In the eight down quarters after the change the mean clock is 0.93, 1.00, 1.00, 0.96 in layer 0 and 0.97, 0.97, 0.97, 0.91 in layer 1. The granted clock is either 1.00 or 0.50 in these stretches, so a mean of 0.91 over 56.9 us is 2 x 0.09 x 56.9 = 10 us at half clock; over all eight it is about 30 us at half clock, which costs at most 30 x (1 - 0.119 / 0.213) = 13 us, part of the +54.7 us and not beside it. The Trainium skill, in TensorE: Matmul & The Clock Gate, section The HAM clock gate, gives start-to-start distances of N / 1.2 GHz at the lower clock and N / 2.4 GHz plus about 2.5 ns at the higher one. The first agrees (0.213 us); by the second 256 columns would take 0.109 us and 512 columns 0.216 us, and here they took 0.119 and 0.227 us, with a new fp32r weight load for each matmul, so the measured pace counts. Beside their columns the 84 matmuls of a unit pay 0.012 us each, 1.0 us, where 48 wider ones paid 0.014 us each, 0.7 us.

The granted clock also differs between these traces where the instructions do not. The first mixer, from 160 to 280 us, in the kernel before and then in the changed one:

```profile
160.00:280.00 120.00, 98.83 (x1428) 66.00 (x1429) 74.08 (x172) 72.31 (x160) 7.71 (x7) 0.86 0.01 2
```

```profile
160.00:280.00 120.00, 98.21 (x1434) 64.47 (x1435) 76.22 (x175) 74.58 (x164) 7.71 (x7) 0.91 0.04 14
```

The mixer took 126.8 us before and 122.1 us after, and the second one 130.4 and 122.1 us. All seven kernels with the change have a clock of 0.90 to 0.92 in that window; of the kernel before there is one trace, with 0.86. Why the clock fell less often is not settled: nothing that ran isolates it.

-------

PROBLEM DETAILS →
Take the records and restate them word for word.

EXERCISE RESPONSE →
In the eight down quarters after the change the mean clock is 0.93, 1.00, 1.00, 0.96 in layer 0 and 0.97, 0.97, 0.97, 0.91 in layer 1. The granted clock is either 1.00 or 0.50 in these stretches, so a mean of 0.91 over 56.9 us is 2 x 0.09 x 56.9 = 10 us at half clock; over all eight it is about 30 us at half clock, which costs at most 30 x (1 - 0.119 / 0.213) = 13 us, part of the +54.7 us and not beside it. The Trainium skill, in TensorE: Matmul & The Clock Gate, section The HAM clock gate, gives start-to-start distances of N / 1.2 GHz at the lower clock and N / 2.4 GHz plus about 2.5 ns at the higher one. The first agrees (0.213 us); by the second 256 columns would take 0.109 us and 512 columns 0.216 us, and here they took 0.119 and 0.227 us, with a new fp32r weight load for each matmul, so the measured pace counts. Beside their columns the 84 matmuls of a unit pay 0.012 us each, 1.0 us, where 48 wider ones paid 0.014 us each, 0.7 us.

The granted clock also differs between these traces where the instructions do not. The first mixer, from 160 to 280 us, in the kernel before and then in the changed one:

```profile
160.00:280.00 120.00, 98.83 (x1428) 66.00 (x1429) 74.08 (x172) 72.31 (x160) 7.71 (x7) 0.86 0.01 2
```

```profile
160.00:280.00 120.00, 98.21 (x1434) 64.47 (x1435) 76.22 (x175) 74.58 (x164) 7.71 (x7) 0.91 0.04 14
```

The mixer took 126.8 us before and 122.1 us after, and the second one 130.4 and 122.1 us. All seven kernels with the change have a clock of 0.90 to 0.92 in that window; of the kernel before there is one trace, with 0.86. Why the clock fell less often is not settled: nothing that ran isolates it.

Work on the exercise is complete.